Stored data
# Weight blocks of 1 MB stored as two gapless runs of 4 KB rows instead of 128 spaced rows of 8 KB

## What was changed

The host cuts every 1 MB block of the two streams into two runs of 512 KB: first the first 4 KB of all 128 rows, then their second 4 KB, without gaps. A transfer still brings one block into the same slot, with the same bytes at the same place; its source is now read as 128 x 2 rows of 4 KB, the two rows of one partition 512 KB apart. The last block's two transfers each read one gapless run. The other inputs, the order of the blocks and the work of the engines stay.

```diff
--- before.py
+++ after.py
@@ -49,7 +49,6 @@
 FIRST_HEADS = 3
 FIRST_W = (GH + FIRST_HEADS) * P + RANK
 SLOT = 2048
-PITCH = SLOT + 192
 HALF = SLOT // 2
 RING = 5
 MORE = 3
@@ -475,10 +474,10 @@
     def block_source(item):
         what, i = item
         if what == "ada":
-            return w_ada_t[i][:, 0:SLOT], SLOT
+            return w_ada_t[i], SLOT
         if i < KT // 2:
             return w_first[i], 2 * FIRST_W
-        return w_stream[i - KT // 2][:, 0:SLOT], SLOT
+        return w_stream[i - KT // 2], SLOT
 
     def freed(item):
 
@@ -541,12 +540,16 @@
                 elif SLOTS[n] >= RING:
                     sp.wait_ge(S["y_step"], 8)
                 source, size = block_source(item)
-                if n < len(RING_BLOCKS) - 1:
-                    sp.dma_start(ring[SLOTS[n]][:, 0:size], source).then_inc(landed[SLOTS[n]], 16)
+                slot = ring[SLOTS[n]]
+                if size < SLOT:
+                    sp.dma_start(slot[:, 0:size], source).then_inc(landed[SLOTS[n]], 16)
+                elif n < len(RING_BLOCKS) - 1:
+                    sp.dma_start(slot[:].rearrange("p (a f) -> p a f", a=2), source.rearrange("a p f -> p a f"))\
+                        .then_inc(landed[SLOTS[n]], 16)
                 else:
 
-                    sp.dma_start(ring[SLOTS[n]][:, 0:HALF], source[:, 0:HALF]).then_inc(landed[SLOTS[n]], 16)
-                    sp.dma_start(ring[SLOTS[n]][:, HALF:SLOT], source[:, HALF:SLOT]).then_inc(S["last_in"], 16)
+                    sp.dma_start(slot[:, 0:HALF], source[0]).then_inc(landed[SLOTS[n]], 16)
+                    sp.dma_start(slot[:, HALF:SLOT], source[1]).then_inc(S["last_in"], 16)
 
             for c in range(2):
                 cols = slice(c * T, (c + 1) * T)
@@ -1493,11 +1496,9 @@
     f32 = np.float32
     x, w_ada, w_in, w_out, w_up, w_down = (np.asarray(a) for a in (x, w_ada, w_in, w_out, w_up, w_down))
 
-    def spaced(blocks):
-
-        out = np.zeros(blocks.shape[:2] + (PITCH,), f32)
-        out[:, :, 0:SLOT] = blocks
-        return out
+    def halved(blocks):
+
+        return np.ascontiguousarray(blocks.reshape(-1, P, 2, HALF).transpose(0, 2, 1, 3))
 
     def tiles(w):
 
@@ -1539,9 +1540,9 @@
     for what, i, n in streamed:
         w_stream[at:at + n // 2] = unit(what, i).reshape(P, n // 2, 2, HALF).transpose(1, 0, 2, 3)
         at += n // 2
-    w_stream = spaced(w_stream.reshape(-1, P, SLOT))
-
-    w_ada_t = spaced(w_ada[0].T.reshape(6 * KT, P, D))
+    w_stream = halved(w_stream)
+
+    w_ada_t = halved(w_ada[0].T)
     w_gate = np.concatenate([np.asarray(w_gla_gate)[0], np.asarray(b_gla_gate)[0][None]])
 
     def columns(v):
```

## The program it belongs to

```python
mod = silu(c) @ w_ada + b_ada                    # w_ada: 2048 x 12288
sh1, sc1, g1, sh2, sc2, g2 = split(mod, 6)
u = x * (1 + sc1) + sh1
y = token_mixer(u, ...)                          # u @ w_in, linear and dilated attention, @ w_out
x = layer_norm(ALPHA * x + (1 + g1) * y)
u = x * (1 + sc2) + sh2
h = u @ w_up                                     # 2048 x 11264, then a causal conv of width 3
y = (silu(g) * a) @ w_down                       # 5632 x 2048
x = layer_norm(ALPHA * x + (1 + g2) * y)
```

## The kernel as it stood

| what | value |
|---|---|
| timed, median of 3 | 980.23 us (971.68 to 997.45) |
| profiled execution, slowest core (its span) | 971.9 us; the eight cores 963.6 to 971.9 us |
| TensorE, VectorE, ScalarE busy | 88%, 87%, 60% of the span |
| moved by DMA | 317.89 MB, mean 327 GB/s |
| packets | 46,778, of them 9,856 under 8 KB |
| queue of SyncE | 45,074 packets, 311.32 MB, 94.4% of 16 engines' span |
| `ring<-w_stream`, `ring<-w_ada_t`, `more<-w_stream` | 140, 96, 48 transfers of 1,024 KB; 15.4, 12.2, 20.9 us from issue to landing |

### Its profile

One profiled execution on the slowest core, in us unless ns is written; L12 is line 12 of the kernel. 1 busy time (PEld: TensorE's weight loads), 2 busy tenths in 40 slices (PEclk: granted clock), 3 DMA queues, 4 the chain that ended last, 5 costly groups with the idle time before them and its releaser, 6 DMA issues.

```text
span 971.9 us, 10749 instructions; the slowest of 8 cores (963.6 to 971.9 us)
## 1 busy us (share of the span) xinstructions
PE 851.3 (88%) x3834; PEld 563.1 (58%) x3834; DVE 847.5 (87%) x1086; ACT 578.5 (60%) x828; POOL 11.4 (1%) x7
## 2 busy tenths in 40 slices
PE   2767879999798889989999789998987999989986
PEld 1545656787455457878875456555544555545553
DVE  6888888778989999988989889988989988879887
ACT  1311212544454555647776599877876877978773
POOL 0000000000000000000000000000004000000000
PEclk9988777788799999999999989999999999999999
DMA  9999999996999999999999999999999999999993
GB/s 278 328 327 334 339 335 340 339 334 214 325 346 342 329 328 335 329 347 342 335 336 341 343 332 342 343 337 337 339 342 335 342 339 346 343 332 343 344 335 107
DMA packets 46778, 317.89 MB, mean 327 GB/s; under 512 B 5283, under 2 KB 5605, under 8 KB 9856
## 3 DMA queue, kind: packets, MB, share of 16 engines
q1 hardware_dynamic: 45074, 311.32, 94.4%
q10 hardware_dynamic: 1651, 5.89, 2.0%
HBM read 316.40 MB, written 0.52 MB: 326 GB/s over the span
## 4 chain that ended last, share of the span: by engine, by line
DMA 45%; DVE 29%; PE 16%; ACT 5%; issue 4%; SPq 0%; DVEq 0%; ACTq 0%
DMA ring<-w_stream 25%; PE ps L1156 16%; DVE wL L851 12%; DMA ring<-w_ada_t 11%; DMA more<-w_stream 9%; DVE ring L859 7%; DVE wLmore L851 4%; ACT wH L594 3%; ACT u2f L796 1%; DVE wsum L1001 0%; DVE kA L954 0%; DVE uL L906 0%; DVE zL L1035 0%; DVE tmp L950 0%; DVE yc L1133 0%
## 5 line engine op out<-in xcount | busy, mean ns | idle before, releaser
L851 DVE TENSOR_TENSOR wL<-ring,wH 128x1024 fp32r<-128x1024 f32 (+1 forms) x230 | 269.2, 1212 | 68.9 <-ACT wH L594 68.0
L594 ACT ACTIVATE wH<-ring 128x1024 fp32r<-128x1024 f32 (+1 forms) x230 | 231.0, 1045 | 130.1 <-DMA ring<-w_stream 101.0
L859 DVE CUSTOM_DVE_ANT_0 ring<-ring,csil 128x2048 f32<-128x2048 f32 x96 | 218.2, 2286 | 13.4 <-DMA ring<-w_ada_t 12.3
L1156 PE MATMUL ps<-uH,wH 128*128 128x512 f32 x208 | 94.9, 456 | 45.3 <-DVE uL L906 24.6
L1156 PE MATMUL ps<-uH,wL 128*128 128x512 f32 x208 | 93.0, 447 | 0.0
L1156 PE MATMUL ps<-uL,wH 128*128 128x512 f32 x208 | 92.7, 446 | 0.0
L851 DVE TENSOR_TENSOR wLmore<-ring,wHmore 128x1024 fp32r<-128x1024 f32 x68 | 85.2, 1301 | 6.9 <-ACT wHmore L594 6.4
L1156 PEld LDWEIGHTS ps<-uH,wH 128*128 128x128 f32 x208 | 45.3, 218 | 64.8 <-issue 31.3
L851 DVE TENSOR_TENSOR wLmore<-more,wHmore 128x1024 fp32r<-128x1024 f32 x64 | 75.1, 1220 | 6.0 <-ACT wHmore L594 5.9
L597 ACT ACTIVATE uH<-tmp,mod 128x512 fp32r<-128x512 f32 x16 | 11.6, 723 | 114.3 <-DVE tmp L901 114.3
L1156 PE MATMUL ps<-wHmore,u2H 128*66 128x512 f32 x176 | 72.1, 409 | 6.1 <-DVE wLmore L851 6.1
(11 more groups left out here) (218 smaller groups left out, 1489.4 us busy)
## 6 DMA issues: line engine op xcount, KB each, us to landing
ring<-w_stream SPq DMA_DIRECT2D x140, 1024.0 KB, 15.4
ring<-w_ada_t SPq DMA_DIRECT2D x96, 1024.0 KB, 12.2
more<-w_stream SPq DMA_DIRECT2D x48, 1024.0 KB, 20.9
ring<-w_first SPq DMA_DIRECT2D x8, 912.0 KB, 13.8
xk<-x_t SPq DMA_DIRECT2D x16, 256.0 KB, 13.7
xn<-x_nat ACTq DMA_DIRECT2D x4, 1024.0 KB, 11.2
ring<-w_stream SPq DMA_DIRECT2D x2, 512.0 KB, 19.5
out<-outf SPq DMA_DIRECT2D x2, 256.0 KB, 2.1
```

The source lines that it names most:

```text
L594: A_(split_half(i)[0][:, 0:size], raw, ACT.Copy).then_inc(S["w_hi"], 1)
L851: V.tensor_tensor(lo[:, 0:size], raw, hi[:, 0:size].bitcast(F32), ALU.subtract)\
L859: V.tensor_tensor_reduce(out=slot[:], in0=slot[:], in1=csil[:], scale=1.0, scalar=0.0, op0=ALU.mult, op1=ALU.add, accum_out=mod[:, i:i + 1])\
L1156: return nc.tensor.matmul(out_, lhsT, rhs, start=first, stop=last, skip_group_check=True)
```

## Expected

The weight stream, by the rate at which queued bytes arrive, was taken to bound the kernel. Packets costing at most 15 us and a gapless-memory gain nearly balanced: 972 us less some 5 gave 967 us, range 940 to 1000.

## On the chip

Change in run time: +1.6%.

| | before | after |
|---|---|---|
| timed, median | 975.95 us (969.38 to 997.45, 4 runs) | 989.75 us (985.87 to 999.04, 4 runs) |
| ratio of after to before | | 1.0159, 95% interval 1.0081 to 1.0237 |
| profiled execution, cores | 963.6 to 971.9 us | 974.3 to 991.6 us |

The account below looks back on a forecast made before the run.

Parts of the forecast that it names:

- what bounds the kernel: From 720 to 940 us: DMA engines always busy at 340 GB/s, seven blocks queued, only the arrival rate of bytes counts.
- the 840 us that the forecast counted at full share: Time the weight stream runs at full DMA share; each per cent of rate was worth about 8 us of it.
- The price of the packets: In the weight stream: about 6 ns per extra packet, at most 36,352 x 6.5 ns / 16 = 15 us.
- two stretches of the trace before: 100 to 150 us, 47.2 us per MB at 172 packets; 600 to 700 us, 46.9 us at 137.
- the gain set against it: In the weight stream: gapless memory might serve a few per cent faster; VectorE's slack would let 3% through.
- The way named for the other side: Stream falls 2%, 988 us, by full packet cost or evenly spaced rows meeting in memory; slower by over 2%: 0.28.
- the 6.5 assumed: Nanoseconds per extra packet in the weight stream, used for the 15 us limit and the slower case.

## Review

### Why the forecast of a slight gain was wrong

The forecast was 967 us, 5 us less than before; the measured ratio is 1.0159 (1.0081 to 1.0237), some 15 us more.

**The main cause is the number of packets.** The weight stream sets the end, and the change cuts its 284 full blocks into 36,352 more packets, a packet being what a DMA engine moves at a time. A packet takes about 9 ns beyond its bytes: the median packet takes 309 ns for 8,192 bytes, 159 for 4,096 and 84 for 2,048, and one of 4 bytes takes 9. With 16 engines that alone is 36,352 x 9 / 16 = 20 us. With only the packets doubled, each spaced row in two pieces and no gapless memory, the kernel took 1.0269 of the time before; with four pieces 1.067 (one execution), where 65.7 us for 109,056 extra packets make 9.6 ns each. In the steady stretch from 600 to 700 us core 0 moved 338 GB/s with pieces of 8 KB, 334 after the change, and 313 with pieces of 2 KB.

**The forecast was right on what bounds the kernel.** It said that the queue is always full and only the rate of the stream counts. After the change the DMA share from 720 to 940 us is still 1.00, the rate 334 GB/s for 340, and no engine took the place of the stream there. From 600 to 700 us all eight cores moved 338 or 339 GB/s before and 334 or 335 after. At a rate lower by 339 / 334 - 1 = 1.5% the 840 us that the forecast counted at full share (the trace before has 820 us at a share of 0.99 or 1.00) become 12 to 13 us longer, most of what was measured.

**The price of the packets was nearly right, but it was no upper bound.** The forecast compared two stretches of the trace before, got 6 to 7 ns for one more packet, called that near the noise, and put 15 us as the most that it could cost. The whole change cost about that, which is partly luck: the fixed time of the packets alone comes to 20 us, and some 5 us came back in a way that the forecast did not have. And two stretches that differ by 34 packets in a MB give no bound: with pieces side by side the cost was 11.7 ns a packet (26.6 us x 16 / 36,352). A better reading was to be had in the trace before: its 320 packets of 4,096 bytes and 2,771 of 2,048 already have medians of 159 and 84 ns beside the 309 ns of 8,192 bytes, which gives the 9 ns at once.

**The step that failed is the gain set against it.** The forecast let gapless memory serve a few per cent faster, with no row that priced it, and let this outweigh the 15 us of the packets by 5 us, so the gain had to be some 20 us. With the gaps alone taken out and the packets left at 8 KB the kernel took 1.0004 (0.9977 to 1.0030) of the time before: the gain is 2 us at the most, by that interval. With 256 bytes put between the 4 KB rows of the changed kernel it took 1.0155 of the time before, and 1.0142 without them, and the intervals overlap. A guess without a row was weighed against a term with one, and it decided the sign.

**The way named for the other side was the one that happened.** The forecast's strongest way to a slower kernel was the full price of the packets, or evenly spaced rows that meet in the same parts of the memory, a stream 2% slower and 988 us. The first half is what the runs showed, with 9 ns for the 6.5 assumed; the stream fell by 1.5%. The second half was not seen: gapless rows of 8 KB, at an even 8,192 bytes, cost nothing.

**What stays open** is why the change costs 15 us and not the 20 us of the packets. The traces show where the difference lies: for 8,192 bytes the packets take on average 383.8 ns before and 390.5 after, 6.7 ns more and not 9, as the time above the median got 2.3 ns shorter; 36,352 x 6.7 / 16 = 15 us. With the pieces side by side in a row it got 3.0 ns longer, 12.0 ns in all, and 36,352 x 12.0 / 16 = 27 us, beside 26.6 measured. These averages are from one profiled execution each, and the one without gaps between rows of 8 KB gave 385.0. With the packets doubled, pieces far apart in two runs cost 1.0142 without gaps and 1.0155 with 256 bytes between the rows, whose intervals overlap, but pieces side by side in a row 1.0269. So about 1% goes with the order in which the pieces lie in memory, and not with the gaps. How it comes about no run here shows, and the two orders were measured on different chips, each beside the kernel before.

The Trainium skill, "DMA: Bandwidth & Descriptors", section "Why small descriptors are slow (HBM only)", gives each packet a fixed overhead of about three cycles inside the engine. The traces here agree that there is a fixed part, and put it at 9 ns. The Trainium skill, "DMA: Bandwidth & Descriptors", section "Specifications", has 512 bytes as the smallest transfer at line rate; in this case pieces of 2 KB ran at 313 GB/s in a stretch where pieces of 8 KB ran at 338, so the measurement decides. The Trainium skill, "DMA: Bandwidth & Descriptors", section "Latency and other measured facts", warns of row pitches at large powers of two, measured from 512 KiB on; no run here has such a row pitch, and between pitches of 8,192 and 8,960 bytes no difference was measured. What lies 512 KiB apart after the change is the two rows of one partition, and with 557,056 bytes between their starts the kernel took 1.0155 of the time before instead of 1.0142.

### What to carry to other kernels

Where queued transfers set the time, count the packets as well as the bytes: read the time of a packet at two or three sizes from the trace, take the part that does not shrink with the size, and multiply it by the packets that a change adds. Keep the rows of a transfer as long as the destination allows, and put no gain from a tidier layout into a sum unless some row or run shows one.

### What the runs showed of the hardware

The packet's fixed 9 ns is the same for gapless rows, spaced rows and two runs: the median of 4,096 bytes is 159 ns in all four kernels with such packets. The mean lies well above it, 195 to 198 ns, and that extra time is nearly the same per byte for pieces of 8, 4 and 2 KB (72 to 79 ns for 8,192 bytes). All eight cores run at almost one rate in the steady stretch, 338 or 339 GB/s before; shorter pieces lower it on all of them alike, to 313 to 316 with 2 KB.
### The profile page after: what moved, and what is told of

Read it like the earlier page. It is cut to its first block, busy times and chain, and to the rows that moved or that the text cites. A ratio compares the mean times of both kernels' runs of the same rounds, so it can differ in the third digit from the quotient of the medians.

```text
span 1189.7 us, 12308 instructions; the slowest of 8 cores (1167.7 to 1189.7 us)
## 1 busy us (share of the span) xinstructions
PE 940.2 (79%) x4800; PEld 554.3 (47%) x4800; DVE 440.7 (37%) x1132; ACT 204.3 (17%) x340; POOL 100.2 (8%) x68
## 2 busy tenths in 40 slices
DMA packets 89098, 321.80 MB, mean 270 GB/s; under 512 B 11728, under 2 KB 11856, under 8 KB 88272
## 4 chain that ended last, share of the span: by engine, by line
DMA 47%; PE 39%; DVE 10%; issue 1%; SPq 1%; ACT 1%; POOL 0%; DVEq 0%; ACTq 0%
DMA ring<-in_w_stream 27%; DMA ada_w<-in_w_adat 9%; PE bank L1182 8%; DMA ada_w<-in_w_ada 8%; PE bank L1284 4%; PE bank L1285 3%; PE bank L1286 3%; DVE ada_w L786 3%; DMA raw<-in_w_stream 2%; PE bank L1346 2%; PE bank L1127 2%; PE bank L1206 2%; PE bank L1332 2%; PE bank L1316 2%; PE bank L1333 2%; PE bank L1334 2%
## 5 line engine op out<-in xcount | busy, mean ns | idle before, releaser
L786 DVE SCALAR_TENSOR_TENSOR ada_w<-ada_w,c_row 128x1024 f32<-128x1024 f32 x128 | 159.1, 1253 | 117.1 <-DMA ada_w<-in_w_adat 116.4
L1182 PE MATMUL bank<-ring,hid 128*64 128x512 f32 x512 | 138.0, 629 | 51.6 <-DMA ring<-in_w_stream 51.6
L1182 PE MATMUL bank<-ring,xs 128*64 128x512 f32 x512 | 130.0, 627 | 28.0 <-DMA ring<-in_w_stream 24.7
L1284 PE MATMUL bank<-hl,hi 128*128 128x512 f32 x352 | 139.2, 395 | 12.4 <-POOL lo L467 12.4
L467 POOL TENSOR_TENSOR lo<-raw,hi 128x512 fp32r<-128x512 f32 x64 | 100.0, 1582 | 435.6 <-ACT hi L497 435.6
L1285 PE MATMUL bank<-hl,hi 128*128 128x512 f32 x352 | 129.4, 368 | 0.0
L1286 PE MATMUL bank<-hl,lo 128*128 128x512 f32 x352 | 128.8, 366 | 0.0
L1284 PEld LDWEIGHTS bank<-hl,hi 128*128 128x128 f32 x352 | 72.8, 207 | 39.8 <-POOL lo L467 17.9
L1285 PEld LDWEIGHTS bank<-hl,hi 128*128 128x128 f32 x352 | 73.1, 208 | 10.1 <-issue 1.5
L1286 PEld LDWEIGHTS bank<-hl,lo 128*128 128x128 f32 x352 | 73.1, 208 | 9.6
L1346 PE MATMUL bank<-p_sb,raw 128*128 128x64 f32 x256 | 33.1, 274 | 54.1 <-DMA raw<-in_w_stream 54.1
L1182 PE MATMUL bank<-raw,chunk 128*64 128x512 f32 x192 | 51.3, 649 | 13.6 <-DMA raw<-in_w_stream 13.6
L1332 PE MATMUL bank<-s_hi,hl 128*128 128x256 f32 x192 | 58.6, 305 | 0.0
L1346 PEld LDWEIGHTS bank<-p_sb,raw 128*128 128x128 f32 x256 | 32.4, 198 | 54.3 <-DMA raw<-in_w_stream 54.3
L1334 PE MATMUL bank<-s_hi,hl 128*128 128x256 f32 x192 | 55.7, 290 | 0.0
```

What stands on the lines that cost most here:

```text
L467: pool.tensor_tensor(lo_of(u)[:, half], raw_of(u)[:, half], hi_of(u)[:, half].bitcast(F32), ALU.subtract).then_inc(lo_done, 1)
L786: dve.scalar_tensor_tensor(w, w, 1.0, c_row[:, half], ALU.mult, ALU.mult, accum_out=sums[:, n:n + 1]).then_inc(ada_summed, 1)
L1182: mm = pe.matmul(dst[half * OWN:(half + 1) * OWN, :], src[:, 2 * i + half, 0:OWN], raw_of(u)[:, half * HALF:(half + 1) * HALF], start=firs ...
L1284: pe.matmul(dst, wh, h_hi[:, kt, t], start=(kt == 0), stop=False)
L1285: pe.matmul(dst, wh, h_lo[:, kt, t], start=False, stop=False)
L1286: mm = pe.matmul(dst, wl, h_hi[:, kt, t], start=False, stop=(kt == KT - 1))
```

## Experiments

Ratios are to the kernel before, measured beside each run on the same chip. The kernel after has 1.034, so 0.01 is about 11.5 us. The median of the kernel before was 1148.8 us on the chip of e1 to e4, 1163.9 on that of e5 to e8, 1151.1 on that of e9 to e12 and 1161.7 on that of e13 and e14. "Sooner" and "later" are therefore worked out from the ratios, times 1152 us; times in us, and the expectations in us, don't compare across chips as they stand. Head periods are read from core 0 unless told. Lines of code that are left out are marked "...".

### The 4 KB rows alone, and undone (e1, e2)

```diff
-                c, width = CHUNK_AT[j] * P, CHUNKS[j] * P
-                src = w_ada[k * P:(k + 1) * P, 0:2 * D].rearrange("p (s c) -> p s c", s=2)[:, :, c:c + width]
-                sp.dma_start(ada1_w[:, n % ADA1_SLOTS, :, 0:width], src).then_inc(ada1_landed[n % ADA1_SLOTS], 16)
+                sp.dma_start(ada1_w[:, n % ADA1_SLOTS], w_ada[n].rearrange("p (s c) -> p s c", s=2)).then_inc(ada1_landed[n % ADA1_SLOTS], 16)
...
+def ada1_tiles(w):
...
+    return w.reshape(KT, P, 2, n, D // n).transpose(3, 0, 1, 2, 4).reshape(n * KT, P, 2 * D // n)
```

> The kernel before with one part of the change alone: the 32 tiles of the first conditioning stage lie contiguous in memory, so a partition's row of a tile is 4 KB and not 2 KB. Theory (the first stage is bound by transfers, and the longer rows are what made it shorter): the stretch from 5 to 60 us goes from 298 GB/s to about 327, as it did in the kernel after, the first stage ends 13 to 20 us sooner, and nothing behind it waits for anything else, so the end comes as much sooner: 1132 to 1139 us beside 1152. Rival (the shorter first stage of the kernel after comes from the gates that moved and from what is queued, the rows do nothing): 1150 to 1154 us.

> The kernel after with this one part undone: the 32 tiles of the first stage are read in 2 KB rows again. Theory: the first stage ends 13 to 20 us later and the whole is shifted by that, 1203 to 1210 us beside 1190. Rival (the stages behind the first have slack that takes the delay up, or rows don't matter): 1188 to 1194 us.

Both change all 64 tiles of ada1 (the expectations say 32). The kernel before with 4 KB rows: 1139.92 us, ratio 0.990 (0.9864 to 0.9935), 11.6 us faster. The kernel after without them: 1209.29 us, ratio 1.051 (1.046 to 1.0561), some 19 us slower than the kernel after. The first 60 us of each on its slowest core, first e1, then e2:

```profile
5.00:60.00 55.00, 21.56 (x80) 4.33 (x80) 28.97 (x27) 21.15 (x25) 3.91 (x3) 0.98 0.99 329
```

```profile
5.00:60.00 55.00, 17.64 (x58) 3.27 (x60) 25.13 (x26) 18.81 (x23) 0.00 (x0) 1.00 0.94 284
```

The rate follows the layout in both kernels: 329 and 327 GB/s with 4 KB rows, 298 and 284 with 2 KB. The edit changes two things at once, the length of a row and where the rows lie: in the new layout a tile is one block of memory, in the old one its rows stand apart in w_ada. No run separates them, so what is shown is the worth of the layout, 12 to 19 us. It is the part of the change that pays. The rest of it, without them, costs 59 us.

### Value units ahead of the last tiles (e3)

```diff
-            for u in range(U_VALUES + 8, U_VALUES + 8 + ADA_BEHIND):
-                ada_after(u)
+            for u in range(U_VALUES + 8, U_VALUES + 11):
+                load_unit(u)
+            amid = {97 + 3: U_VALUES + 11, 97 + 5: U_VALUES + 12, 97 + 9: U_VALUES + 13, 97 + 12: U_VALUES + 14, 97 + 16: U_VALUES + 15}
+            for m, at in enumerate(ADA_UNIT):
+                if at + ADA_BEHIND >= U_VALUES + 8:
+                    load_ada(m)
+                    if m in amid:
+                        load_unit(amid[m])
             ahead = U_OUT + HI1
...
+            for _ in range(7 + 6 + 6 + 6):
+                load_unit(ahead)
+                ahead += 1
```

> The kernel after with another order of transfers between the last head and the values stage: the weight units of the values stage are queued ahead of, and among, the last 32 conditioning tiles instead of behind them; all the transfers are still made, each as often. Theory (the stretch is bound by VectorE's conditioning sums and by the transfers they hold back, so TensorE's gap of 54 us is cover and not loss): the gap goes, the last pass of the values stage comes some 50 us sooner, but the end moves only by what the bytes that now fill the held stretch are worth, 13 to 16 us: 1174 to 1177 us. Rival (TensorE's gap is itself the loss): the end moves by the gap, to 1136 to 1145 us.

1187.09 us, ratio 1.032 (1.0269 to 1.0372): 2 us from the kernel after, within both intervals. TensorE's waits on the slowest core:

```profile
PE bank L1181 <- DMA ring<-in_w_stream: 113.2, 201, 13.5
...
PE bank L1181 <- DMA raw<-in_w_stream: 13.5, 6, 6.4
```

* [Problem description] Nothing but the lines from the start of the data through the line holding "## What was changed" should be restated, and each one exactly.

* [Response]
# Weight blocks of 1 MB stored as two gapless runs of 4 KB rows instead of 128 spaced rows of 8 KB

## What was changed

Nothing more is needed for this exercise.